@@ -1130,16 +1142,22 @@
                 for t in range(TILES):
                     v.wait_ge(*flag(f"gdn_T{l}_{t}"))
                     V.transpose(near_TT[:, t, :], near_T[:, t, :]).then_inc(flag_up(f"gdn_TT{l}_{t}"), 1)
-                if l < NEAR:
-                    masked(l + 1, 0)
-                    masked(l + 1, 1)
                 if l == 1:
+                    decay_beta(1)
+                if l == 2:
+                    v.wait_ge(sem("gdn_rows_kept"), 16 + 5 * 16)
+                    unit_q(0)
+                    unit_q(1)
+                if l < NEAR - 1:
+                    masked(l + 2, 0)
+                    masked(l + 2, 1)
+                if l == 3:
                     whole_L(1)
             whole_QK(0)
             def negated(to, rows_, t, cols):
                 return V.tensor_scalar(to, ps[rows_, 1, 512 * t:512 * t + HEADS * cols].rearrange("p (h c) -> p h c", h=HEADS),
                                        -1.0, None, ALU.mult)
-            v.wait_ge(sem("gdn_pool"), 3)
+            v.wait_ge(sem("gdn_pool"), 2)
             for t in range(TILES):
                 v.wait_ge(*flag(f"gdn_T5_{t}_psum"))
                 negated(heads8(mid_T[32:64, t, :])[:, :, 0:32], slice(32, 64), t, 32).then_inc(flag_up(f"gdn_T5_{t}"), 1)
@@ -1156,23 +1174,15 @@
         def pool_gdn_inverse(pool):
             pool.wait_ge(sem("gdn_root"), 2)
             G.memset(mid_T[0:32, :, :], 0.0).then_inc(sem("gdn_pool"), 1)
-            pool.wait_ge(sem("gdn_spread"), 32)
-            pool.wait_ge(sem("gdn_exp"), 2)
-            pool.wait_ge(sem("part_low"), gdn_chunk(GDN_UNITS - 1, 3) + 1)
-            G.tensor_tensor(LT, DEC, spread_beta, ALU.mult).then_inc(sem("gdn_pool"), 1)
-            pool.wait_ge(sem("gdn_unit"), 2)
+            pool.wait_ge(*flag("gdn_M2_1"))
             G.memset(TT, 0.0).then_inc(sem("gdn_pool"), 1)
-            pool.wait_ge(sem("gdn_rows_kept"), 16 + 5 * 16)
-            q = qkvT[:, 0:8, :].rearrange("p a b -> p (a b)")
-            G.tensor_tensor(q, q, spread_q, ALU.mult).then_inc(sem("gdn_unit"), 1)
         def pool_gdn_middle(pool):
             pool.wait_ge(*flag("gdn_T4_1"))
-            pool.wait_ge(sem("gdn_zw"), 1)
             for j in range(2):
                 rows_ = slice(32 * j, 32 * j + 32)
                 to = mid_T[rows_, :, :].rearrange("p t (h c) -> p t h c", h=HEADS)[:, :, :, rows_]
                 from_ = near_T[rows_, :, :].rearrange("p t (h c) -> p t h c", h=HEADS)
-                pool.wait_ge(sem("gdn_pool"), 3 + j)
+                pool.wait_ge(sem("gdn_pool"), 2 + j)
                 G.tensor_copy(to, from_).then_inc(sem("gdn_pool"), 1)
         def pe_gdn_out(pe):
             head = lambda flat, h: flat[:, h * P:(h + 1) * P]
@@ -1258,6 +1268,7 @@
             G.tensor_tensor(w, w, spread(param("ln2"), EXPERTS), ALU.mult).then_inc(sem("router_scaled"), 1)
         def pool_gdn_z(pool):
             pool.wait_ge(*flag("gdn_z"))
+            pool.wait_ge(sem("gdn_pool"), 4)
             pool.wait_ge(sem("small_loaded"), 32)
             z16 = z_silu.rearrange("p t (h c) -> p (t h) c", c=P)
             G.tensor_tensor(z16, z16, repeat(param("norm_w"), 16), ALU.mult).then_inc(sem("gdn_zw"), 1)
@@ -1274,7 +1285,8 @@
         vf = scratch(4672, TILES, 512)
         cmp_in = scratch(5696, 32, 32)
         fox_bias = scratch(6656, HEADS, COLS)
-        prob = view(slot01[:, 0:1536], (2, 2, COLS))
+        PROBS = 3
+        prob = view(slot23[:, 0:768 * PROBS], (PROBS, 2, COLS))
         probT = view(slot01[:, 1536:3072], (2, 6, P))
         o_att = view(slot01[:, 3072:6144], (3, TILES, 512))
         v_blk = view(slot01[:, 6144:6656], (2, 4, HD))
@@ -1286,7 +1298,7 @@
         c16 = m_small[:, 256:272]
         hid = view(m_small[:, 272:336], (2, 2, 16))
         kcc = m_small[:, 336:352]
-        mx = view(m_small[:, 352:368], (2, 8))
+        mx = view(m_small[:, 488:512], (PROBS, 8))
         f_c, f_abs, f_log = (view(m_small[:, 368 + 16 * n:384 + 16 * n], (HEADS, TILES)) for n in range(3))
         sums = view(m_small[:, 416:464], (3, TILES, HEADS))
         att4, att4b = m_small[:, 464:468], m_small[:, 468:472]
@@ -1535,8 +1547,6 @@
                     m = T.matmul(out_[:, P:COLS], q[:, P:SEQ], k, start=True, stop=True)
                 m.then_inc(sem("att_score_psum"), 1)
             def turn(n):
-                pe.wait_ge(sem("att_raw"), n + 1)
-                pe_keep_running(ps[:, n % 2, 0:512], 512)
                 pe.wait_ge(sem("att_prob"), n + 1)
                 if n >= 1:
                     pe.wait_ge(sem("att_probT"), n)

Task item: Which lines of the records above hold the word "negated"? Copy each one out.

Your response:
             def negated(to, rows_, t, cols):
                 negated(heads8(mid_T[32:64, t, :])[:, :, 0:32], slice(32, 64), t, 32).then_inc(flag_up(f"gdn_T5_{t}"), 1)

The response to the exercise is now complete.